> _Task details_
Both the line with "moves from after" and the line with "callback after the" in the records below must appear in the output, along with every line between them, exactly and with nothing added.

> _Dataset items_

----

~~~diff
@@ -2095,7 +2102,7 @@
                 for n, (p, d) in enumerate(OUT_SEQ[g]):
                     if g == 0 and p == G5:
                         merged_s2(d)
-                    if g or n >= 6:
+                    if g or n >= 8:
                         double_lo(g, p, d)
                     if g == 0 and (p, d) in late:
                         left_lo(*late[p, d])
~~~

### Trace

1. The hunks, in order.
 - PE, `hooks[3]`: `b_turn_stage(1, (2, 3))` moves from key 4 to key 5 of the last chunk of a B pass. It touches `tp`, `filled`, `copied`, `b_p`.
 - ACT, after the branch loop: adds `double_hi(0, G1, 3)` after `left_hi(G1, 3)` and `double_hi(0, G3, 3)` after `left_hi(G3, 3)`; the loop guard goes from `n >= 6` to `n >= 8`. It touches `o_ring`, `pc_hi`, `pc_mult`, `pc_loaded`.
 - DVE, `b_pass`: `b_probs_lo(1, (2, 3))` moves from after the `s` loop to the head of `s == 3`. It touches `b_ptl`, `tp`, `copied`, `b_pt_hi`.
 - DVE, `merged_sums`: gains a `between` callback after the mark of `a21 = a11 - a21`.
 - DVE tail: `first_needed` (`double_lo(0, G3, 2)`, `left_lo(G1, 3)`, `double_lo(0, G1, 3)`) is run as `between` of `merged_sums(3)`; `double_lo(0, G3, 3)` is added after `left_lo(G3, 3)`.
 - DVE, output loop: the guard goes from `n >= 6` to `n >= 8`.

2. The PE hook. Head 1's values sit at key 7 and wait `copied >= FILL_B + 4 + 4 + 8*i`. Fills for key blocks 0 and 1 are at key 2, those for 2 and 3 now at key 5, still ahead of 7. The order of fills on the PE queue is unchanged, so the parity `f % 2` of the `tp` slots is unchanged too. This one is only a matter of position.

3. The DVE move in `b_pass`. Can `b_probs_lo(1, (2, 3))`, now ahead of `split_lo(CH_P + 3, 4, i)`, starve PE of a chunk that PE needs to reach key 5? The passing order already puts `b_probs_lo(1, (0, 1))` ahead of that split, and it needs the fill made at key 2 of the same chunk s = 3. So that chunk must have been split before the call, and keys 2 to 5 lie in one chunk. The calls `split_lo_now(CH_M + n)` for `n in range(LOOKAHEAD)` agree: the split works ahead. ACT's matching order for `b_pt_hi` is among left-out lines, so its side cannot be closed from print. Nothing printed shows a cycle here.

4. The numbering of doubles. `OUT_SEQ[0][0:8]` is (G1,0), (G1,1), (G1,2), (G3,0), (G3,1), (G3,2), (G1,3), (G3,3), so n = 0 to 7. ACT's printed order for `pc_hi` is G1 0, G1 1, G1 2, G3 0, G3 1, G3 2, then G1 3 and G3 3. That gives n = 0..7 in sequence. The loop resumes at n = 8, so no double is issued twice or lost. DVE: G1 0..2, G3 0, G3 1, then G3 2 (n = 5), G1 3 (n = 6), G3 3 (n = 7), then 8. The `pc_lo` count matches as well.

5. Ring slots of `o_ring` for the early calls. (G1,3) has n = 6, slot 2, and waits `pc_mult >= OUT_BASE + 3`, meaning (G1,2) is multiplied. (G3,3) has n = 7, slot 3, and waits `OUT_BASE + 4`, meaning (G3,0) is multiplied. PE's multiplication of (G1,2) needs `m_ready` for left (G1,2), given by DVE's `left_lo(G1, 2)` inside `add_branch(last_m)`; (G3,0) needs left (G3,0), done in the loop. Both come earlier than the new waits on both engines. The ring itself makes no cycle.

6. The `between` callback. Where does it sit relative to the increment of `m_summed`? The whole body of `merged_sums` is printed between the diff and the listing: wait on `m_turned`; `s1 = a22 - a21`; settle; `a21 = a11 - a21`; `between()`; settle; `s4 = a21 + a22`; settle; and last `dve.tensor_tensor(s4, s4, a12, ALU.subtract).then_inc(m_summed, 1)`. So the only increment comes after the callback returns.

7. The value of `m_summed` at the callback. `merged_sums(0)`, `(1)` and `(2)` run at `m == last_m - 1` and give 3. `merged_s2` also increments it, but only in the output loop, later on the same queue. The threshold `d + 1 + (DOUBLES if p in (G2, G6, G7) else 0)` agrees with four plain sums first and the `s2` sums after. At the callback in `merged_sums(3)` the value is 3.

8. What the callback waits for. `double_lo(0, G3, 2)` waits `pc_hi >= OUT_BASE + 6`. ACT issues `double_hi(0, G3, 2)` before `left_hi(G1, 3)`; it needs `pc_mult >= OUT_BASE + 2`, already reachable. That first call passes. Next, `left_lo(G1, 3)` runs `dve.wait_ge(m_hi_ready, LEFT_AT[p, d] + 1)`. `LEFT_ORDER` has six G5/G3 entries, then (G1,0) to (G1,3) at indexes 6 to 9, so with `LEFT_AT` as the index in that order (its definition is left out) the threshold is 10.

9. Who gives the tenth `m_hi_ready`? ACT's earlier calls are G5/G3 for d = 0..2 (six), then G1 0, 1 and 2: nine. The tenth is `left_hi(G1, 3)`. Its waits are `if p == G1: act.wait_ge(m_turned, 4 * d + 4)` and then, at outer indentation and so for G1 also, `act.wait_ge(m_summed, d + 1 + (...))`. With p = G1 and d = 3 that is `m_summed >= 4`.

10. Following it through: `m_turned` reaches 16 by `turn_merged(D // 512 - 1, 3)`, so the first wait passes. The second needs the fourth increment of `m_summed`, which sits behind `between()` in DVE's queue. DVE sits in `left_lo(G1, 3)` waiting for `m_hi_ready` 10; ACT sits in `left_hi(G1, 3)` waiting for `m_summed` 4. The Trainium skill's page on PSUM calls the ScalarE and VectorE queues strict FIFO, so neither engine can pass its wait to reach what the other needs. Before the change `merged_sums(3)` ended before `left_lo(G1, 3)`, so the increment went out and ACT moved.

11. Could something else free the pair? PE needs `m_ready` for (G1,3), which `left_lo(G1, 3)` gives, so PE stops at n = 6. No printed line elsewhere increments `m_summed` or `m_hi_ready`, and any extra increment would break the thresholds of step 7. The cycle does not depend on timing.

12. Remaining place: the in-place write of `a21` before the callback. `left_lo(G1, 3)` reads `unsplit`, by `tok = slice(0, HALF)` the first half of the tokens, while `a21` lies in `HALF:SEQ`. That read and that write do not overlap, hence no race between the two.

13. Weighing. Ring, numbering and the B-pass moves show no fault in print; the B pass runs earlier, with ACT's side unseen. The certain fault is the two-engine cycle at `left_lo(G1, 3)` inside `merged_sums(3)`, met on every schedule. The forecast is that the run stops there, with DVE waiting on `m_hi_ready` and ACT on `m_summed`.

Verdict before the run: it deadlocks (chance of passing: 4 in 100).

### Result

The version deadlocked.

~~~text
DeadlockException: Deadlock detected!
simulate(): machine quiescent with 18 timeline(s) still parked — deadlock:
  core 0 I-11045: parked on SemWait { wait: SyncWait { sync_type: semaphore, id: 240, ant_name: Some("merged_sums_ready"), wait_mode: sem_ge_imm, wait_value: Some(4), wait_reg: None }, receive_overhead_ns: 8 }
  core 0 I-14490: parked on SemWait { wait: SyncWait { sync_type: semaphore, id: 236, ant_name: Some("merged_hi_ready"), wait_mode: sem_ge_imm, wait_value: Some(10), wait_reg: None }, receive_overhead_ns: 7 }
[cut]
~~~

----

> _Result for this exercise_
 - DVE, `b_pass`: `b_probs_lo(1, (2, 3))` moves from after the `s` loop to the head of `s == 3`. It touches `b_ptl`, `tp`, `copied`, `b_pt_hi`.
 - DVE, `merged_sums`: gains a `between` callback after the mark of `a21 = a11 - a21`.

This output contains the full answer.